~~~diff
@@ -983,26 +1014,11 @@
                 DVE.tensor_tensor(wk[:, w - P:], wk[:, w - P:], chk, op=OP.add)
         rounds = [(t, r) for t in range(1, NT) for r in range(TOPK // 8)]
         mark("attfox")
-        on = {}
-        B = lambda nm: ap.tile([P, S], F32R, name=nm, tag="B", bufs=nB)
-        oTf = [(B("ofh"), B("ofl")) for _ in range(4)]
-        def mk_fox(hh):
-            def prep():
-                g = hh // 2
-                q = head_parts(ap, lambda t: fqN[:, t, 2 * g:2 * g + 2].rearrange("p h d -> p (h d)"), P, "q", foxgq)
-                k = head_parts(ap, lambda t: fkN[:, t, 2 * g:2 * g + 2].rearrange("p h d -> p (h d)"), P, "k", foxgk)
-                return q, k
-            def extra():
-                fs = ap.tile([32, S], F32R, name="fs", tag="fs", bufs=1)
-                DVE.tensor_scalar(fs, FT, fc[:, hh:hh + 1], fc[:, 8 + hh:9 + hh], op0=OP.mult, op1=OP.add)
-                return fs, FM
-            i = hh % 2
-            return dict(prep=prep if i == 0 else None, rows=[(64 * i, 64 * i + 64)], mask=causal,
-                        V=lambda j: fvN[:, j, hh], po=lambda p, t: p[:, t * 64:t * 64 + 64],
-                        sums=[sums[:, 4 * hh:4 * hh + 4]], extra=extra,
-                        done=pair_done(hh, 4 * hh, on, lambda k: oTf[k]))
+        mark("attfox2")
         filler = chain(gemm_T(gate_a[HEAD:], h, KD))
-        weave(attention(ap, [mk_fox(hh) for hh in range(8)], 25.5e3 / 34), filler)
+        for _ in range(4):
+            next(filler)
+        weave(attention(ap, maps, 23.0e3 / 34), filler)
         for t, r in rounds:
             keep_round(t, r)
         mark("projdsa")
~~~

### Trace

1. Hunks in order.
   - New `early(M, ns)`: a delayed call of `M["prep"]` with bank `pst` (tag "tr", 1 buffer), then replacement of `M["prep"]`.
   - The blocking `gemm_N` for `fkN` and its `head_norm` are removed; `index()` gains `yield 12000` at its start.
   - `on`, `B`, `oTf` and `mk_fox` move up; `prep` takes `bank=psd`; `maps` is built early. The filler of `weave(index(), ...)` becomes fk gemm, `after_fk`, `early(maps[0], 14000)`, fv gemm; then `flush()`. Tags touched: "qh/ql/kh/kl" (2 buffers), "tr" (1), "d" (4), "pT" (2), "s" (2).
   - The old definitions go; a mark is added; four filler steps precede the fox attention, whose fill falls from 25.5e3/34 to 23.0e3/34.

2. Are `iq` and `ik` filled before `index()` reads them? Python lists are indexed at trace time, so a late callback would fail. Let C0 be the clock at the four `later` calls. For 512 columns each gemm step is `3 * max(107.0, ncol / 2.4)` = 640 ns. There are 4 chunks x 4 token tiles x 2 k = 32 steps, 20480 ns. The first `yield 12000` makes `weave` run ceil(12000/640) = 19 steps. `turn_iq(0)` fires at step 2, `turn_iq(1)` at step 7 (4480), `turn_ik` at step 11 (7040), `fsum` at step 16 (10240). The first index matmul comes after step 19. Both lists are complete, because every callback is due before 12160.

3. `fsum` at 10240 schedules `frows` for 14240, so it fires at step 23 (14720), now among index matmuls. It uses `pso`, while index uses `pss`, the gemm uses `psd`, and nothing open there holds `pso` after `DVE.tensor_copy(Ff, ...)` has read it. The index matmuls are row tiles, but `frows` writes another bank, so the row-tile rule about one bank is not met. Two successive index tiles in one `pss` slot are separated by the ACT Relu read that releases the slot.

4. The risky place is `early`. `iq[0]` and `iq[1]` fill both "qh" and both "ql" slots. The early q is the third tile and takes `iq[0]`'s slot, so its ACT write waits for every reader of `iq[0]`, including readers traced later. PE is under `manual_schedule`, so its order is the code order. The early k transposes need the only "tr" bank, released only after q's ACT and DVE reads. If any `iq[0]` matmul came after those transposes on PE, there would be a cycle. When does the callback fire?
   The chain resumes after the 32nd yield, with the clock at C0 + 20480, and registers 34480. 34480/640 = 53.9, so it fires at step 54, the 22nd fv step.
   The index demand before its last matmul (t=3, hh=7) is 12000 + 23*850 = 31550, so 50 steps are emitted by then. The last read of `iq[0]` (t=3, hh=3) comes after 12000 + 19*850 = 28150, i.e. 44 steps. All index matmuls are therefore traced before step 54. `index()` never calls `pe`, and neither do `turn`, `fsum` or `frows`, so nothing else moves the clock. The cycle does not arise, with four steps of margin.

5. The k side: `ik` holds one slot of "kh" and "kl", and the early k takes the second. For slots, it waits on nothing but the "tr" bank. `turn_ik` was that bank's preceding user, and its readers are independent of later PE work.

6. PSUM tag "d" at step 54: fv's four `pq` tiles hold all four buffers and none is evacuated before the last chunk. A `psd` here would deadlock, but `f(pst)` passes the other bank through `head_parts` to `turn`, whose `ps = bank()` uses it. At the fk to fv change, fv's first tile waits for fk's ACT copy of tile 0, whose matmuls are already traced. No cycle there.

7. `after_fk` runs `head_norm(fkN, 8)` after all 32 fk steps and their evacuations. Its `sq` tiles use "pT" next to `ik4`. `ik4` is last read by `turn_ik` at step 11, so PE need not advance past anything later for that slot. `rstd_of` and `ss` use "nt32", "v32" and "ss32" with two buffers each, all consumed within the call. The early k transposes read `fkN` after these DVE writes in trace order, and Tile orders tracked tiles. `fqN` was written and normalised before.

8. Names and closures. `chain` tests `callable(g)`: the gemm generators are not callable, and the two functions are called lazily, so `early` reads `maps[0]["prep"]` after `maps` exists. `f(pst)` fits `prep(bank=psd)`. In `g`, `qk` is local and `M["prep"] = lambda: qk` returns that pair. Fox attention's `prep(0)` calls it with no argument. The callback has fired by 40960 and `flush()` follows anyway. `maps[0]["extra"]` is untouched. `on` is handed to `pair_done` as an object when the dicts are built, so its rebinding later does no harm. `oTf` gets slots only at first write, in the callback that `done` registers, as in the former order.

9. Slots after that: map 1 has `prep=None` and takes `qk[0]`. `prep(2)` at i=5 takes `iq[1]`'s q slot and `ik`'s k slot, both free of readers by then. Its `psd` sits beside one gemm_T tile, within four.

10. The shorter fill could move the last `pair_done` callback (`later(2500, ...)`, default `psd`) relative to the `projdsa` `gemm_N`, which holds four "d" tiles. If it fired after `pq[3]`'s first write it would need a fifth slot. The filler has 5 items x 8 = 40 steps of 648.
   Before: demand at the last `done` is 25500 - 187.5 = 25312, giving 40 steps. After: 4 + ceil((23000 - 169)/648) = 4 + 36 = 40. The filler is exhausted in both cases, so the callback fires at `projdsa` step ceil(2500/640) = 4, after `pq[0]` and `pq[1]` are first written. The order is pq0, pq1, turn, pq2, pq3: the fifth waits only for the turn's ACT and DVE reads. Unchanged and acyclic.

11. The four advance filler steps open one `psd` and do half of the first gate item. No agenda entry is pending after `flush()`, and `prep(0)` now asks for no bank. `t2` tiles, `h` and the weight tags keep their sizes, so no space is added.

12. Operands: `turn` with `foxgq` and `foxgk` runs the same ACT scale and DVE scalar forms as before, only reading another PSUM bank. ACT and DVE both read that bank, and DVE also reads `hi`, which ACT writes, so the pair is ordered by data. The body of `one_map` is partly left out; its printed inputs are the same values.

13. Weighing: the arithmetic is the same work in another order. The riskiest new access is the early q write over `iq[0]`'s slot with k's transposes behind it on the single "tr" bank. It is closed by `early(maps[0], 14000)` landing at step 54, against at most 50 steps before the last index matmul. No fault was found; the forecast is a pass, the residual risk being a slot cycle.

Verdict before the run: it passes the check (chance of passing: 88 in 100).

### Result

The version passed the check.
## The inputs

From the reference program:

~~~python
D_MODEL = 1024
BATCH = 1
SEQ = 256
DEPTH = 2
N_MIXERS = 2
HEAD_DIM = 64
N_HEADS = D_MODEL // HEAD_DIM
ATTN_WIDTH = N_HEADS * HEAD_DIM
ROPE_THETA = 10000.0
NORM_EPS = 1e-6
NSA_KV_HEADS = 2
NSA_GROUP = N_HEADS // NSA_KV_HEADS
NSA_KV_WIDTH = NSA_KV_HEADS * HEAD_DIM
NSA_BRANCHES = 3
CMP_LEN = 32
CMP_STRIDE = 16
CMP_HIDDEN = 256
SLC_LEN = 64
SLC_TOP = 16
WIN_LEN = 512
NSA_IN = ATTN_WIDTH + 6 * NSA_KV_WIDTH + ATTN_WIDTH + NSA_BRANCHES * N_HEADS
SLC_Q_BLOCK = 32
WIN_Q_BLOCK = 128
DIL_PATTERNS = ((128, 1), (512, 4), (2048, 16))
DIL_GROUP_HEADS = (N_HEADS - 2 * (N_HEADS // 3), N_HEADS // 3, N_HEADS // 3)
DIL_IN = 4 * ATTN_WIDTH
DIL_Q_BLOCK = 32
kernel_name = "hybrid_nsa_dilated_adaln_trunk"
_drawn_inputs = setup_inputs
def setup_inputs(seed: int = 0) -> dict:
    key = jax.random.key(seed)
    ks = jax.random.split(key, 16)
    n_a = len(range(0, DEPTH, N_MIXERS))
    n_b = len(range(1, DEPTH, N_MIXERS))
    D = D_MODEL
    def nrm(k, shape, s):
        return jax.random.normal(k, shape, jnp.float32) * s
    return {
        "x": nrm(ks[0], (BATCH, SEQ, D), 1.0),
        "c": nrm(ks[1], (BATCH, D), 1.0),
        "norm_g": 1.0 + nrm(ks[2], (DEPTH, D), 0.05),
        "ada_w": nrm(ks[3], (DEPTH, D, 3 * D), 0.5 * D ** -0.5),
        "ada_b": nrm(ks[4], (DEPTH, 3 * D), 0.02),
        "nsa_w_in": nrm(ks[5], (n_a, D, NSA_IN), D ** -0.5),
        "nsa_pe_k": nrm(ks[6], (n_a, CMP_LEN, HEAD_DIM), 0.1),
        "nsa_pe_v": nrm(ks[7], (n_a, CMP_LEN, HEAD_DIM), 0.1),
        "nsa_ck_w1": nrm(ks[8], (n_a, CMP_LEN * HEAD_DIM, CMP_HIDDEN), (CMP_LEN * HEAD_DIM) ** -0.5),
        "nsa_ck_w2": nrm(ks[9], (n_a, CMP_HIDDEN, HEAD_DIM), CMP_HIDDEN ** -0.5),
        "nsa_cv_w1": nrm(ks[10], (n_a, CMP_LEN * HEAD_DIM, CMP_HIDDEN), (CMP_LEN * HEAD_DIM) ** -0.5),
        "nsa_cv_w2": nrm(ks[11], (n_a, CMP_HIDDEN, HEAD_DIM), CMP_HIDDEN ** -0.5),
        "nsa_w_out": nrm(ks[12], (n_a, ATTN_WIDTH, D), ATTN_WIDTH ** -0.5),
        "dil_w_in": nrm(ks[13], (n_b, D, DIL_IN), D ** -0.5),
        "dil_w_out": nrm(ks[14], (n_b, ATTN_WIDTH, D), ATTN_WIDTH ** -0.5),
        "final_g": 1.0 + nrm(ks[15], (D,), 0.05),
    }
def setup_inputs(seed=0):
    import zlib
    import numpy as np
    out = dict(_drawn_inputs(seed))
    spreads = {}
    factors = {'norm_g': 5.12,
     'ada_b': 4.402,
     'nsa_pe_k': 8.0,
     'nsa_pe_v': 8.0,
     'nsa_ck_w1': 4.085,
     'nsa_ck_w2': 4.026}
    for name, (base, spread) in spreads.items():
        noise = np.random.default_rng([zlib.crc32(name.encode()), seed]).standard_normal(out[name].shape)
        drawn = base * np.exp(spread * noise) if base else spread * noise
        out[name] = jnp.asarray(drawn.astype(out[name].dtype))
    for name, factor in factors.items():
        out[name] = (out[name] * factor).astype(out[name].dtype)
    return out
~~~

★ ★ ★ ★

■ What to work on ■
Copy the lines above exactly, beginning at the line that has "a delayed call" and stopping after the line that has "- The blocking", and omit the rest.

■ Response area ■
   - New `early(M, ns)`: a delayed call of `M["prep"]` with bank `pst` (tag "tr", 1 buffer), then replacement of `M["prep"]`.
   - The blocking `gemm_N` for `fkN` and its `head_norm` are removed; `index()` gains `yield 12000` at its start.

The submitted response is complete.